Task details>
Two lines mark the range in the entries below: the one holding "- narrowness is" and the one holding "- The 5 us that". Set down those two and all lines between them, exactly.

Source data>
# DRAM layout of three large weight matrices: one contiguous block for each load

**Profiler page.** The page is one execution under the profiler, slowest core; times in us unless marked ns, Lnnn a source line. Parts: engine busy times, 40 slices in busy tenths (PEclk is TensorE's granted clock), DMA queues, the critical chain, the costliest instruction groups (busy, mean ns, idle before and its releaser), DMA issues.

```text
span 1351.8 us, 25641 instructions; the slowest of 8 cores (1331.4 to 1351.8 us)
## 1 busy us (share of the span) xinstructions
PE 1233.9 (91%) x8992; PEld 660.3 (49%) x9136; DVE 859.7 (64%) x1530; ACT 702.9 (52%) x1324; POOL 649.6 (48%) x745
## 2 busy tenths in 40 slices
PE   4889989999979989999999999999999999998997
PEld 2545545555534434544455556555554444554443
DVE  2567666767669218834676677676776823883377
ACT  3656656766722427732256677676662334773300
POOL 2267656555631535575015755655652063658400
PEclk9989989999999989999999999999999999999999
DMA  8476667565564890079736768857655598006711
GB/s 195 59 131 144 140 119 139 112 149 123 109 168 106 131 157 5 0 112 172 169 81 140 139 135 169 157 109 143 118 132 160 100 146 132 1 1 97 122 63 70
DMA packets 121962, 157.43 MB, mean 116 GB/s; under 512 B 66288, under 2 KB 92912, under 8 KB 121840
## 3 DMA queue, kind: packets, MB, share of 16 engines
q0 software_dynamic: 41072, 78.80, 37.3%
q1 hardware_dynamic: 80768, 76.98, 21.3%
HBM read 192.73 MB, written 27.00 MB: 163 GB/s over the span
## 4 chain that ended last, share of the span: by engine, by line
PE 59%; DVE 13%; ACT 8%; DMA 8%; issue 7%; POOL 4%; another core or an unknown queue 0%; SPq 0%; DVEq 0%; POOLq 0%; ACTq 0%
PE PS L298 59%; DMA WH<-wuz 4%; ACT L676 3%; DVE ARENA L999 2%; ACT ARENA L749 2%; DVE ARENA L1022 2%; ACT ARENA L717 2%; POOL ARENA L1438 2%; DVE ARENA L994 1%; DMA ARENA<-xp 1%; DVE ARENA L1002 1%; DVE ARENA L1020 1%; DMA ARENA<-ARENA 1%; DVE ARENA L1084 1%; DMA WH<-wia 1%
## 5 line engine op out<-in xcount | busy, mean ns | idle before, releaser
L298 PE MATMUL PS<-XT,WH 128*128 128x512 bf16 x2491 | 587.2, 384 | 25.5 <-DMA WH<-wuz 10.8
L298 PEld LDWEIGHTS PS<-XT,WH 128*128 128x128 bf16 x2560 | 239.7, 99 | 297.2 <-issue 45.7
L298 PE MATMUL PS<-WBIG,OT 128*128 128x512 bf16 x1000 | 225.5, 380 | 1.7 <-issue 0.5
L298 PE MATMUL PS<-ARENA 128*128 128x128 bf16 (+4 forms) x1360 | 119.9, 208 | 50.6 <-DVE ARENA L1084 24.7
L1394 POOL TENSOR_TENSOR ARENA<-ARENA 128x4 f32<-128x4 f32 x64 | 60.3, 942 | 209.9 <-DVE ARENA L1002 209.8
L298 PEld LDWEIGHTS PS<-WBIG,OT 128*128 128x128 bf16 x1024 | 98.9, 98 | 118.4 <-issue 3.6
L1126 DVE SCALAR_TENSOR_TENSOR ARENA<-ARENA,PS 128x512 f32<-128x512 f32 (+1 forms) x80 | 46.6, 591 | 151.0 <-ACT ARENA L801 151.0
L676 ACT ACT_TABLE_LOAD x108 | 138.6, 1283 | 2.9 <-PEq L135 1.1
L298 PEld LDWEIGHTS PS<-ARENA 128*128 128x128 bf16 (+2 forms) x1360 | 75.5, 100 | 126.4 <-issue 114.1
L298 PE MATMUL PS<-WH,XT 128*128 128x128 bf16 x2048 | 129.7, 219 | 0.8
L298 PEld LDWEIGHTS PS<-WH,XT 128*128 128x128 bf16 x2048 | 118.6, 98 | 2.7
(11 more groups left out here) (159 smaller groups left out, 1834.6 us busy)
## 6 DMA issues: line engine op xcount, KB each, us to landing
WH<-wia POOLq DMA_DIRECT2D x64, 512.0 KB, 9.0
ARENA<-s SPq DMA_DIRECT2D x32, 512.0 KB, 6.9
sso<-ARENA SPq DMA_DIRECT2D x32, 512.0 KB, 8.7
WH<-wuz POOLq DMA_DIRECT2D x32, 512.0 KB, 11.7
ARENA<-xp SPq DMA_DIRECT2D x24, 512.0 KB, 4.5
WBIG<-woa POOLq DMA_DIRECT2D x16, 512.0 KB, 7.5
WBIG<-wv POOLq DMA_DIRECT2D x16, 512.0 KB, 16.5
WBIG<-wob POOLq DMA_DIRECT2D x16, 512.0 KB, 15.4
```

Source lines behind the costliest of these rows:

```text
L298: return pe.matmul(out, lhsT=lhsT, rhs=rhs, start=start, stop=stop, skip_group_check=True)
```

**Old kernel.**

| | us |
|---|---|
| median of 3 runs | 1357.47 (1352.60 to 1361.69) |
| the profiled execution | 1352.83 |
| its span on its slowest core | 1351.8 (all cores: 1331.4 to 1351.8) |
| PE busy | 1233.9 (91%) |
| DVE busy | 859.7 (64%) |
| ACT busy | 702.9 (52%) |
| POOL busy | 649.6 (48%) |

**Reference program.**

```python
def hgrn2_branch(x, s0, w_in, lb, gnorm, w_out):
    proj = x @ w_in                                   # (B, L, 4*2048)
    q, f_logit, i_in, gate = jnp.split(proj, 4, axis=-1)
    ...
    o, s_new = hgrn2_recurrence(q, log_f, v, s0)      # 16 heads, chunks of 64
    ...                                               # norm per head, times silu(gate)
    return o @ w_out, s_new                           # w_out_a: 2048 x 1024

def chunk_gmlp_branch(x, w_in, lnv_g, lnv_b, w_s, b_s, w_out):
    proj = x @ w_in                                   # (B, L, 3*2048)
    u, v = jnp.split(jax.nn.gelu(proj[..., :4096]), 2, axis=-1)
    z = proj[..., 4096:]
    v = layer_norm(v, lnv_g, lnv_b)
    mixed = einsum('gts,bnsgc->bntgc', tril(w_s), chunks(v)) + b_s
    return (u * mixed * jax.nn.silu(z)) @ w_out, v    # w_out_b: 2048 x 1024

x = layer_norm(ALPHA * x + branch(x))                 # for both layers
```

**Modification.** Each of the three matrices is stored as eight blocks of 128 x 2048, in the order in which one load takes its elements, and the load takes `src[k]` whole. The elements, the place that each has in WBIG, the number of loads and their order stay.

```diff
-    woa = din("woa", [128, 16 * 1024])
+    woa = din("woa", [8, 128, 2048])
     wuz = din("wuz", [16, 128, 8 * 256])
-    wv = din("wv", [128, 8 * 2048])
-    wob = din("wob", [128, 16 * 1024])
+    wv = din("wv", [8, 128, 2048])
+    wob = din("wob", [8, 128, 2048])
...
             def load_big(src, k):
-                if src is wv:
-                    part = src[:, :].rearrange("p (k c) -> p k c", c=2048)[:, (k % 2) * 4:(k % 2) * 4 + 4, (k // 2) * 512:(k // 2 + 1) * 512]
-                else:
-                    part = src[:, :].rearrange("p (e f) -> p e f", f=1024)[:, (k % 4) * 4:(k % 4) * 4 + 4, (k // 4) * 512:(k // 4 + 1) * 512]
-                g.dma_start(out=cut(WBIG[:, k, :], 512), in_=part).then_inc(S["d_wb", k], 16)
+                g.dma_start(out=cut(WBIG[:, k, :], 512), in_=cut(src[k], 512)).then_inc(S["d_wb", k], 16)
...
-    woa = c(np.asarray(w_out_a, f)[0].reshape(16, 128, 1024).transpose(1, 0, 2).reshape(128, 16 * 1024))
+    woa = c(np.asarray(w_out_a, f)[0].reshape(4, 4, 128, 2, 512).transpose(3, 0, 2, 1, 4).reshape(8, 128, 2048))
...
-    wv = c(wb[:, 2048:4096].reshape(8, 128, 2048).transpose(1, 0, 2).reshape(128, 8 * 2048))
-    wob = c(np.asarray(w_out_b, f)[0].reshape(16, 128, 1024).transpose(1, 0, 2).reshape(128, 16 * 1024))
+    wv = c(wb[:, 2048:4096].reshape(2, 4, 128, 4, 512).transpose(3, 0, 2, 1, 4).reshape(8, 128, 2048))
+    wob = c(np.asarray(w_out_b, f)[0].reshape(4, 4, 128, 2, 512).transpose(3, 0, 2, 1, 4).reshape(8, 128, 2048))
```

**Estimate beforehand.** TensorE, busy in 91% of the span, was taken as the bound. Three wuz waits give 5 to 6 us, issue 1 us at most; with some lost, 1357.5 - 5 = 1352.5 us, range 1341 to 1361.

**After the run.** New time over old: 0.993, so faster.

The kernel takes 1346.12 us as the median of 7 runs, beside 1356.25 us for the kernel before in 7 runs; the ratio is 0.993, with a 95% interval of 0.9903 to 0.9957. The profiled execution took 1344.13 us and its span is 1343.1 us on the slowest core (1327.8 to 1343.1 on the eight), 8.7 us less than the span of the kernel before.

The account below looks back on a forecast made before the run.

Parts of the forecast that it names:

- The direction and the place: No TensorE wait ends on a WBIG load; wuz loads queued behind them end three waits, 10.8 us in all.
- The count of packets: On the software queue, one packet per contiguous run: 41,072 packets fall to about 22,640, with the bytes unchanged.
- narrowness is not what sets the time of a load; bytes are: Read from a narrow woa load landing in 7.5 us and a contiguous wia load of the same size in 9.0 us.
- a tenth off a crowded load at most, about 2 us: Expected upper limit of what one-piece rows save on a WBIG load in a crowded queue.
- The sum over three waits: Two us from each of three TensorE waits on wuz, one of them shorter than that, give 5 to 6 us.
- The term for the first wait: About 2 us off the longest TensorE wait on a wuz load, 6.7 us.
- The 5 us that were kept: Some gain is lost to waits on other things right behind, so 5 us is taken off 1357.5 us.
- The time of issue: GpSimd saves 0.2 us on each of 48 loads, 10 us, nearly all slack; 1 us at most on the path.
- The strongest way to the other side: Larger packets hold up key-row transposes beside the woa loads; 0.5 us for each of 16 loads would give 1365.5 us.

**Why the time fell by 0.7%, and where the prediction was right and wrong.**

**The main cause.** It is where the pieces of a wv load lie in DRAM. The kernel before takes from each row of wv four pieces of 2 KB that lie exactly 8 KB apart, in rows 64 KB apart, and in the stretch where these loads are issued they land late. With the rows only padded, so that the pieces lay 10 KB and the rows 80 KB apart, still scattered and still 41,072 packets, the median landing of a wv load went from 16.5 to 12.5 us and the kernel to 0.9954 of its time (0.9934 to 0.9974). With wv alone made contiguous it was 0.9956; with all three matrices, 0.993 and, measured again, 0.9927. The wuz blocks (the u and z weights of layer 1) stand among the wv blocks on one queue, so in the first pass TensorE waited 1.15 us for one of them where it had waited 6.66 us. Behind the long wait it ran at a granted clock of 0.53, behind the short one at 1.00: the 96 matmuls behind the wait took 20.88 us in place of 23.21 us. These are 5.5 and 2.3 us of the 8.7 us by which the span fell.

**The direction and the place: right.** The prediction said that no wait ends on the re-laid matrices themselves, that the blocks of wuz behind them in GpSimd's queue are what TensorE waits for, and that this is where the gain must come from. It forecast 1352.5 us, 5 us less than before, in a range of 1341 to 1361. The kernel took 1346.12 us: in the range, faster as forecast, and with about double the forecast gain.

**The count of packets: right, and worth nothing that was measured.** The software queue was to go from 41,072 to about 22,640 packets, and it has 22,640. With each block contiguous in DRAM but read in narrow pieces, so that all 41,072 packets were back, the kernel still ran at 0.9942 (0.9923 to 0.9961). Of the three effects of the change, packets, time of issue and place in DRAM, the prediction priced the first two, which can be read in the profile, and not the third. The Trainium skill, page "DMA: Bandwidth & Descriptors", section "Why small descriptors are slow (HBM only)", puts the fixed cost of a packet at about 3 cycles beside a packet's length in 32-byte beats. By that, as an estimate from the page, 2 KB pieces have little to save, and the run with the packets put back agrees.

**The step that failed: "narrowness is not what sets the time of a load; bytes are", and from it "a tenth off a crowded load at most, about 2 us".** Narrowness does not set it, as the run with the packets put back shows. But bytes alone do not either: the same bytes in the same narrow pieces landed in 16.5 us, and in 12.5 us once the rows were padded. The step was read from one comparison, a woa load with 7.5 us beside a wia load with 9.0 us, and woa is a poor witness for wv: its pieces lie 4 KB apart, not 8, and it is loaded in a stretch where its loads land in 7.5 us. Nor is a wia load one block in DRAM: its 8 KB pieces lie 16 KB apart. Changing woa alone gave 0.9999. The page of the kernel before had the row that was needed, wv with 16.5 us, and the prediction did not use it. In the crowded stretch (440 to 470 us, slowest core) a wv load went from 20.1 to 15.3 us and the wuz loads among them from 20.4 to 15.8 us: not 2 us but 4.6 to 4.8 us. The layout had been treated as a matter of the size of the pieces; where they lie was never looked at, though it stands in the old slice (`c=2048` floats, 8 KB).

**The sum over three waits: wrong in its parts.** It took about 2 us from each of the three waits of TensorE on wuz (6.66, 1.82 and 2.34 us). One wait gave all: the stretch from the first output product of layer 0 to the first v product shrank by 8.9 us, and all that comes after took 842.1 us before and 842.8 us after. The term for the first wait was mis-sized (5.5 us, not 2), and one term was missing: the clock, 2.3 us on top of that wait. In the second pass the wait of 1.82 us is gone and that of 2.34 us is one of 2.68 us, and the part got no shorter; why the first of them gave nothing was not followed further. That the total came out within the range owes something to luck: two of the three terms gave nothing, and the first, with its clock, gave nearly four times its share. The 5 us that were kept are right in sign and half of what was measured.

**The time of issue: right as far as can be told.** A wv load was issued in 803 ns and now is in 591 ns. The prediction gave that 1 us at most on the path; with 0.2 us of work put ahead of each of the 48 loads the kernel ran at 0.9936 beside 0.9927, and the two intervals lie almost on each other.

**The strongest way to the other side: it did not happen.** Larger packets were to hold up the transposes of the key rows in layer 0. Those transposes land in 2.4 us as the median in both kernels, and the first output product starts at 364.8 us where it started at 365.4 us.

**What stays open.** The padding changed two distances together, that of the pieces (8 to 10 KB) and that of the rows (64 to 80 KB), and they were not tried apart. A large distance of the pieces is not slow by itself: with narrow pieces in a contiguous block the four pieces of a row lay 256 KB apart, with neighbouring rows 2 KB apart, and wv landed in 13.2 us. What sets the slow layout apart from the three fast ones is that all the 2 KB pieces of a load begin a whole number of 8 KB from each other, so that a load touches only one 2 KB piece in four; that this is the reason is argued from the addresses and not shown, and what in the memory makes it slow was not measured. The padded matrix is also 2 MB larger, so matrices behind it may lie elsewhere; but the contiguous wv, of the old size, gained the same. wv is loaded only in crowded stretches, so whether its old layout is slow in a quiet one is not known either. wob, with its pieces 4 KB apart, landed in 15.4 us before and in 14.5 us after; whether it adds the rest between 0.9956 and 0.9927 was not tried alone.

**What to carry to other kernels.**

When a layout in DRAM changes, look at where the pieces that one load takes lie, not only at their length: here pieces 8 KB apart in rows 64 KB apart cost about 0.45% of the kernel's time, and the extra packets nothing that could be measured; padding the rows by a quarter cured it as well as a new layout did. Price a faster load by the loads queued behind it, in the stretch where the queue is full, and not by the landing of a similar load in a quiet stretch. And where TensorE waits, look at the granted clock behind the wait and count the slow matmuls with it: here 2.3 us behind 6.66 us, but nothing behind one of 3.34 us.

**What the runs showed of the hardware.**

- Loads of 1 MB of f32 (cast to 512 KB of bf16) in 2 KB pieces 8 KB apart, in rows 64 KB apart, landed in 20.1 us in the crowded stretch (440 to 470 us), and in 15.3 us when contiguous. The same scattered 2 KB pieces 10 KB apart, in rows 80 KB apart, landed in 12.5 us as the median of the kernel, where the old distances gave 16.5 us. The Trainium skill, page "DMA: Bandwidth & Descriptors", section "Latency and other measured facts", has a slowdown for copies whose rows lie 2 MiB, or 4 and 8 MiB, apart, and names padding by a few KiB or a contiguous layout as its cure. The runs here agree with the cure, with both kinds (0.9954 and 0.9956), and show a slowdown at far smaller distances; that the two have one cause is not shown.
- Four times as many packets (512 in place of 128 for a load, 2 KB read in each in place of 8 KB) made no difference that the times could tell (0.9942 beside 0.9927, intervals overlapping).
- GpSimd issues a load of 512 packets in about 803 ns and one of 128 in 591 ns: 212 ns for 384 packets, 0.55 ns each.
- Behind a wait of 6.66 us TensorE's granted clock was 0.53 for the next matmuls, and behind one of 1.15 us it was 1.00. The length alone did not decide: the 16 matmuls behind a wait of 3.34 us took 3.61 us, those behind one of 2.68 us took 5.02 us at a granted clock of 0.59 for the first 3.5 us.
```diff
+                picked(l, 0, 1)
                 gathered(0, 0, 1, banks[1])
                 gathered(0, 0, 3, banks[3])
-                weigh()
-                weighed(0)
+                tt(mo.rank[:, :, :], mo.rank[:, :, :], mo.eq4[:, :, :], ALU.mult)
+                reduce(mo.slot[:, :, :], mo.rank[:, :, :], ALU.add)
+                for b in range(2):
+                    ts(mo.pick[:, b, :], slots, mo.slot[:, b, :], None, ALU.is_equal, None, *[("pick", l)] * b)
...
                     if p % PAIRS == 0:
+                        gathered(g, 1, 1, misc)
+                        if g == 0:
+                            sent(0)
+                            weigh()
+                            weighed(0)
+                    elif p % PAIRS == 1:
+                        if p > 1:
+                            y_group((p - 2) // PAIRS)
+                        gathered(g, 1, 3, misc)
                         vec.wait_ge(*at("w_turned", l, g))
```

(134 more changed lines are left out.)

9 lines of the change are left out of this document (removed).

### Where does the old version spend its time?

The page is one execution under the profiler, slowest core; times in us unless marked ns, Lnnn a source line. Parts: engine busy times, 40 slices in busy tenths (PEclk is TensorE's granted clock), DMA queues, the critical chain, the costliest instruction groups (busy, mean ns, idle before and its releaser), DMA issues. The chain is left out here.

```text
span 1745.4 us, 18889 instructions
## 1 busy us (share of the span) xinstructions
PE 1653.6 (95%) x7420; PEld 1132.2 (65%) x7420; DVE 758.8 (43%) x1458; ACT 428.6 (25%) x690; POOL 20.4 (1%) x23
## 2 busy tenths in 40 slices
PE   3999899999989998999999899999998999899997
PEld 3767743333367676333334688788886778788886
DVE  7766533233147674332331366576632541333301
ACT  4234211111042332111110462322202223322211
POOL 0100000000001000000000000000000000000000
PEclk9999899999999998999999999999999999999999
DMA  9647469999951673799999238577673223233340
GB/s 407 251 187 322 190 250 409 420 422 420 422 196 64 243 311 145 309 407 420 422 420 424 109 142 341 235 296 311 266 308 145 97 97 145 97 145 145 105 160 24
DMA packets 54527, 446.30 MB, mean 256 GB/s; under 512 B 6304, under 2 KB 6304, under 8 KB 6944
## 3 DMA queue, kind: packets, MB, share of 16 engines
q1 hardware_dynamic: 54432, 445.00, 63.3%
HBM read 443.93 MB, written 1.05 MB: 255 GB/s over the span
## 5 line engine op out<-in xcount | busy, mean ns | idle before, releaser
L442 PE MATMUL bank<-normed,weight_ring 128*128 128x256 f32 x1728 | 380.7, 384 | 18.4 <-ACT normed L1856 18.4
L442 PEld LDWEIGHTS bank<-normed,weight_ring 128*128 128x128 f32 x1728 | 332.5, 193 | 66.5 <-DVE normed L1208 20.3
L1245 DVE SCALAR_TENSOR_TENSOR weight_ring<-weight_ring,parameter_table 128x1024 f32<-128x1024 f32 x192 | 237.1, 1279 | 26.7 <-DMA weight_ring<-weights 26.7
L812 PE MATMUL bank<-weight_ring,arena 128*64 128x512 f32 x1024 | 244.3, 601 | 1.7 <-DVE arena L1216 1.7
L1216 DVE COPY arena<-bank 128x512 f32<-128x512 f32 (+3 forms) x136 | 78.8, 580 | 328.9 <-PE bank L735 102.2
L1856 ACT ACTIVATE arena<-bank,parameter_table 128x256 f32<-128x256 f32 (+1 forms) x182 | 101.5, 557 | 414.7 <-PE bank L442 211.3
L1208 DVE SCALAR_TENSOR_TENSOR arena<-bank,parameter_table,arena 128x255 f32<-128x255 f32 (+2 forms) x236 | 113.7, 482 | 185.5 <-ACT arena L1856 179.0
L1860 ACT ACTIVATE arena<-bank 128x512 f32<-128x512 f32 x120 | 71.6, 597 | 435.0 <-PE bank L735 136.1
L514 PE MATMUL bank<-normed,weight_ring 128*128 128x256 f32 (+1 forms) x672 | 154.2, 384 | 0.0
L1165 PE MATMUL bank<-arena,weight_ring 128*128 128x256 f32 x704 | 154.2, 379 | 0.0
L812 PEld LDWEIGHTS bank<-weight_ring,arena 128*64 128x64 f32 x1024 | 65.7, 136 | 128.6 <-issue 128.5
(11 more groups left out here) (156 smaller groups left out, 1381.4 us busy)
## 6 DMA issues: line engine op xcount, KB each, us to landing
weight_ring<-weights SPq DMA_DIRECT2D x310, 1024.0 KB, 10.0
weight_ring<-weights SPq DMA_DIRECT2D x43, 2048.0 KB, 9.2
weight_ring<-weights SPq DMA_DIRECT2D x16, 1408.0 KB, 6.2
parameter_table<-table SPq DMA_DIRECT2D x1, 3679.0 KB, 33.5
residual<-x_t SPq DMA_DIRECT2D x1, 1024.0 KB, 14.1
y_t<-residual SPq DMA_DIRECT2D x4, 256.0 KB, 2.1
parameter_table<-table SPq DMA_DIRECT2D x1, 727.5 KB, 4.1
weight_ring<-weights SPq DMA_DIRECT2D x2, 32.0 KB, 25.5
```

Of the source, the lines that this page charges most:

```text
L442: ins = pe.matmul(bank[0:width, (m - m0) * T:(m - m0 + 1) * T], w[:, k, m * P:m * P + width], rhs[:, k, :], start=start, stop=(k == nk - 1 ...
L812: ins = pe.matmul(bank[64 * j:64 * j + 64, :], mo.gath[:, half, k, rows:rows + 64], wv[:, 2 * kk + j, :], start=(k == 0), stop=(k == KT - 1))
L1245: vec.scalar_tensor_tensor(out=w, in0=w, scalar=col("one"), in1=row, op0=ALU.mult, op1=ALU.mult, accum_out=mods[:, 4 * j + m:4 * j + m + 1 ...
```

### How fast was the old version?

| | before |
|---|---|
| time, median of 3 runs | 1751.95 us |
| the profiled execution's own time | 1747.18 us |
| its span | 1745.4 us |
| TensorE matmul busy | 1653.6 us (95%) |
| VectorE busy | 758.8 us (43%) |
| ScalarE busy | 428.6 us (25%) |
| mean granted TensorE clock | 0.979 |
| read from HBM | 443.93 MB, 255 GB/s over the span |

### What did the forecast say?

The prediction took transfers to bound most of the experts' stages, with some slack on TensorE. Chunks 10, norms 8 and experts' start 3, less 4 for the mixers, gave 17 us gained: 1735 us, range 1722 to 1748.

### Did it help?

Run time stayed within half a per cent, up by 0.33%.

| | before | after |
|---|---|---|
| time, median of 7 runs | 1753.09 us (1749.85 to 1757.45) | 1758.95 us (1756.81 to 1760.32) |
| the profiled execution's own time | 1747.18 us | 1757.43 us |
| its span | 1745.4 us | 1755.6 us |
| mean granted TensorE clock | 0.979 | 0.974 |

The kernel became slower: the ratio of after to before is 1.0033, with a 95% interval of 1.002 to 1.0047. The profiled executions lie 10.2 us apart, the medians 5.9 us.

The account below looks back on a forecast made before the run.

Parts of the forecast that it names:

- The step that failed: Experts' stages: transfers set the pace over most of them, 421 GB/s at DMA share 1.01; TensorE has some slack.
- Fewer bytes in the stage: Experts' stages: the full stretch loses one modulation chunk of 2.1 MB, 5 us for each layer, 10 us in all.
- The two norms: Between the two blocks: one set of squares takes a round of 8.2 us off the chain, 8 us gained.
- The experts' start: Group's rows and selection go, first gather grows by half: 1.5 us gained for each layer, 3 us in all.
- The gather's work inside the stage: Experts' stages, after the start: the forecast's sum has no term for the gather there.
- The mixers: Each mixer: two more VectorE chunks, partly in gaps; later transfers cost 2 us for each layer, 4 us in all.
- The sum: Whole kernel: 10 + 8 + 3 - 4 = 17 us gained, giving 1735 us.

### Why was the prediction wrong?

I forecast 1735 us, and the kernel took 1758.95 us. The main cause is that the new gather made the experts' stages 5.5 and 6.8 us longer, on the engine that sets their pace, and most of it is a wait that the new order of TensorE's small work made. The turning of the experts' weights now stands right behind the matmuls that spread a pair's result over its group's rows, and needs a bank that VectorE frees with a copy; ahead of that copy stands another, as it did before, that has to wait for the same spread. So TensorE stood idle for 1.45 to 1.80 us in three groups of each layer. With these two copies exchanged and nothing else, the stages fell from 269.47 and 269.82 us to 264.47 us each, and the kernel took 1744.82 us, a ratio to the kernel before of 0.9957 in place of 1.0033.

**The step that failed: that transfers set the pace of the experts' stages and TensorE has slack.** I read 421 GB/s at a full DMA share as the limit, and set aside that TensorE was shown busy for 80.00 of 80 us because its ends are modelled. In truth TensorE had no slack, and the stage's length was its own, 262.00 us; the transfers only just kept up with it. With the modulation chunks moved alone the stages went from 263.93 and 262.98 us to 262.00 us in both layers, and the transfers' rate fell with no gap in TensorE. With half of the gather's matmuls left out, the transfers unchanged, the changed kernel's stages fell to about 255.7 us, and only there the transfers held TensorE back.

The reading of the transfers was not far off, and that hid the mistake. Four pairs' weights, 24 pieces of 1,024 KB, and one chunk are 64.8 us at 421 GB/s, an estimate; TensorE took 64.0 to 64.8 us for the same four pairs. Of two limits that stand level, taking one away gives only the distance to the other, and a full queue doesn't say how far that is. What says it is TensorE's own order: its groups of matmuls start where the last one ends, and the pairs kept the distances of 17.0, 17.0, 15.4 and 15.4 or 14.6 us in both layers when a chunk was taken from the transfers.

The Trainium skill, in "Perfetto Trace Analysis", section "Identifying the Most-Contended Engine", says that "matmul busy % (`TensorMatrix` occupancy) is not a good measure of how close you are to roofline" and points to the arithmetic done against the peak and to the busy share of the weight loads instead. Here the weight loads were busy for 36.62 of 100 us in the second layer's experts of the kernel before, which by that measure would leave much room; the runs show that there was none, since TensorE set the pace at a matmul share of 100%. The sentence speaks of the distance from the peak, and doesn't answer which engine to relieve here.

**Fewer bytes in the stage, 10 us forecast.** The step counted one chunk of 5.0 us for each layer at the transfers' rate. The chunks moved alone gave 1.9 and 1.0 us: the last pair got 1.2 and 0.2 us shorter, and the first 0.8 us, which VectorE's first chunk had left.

Answer space>
- narrowness is not what sets the time of a load; bytes are: Read from a narrow woa load landing in 7.5 us and a contiguous wia load of the same size in 9.0 us.
- a tenth off a crowded load at most, about 2 us: Expected upper limit of what one-piece rows save on a WBIG load in a crowded queue.
- The sum over three waits: Two us from each of three TensorE waits on wuz, one of them shorter than that, give 5 to 6 us.
- The term for the first wait: About 2 us off the longest TensorE wait on a wuz load, 6.7 us.
- The 5 us that were kept: Some gain is lost to waits on other things right behind, so 5 us is taken off 1357.5 us.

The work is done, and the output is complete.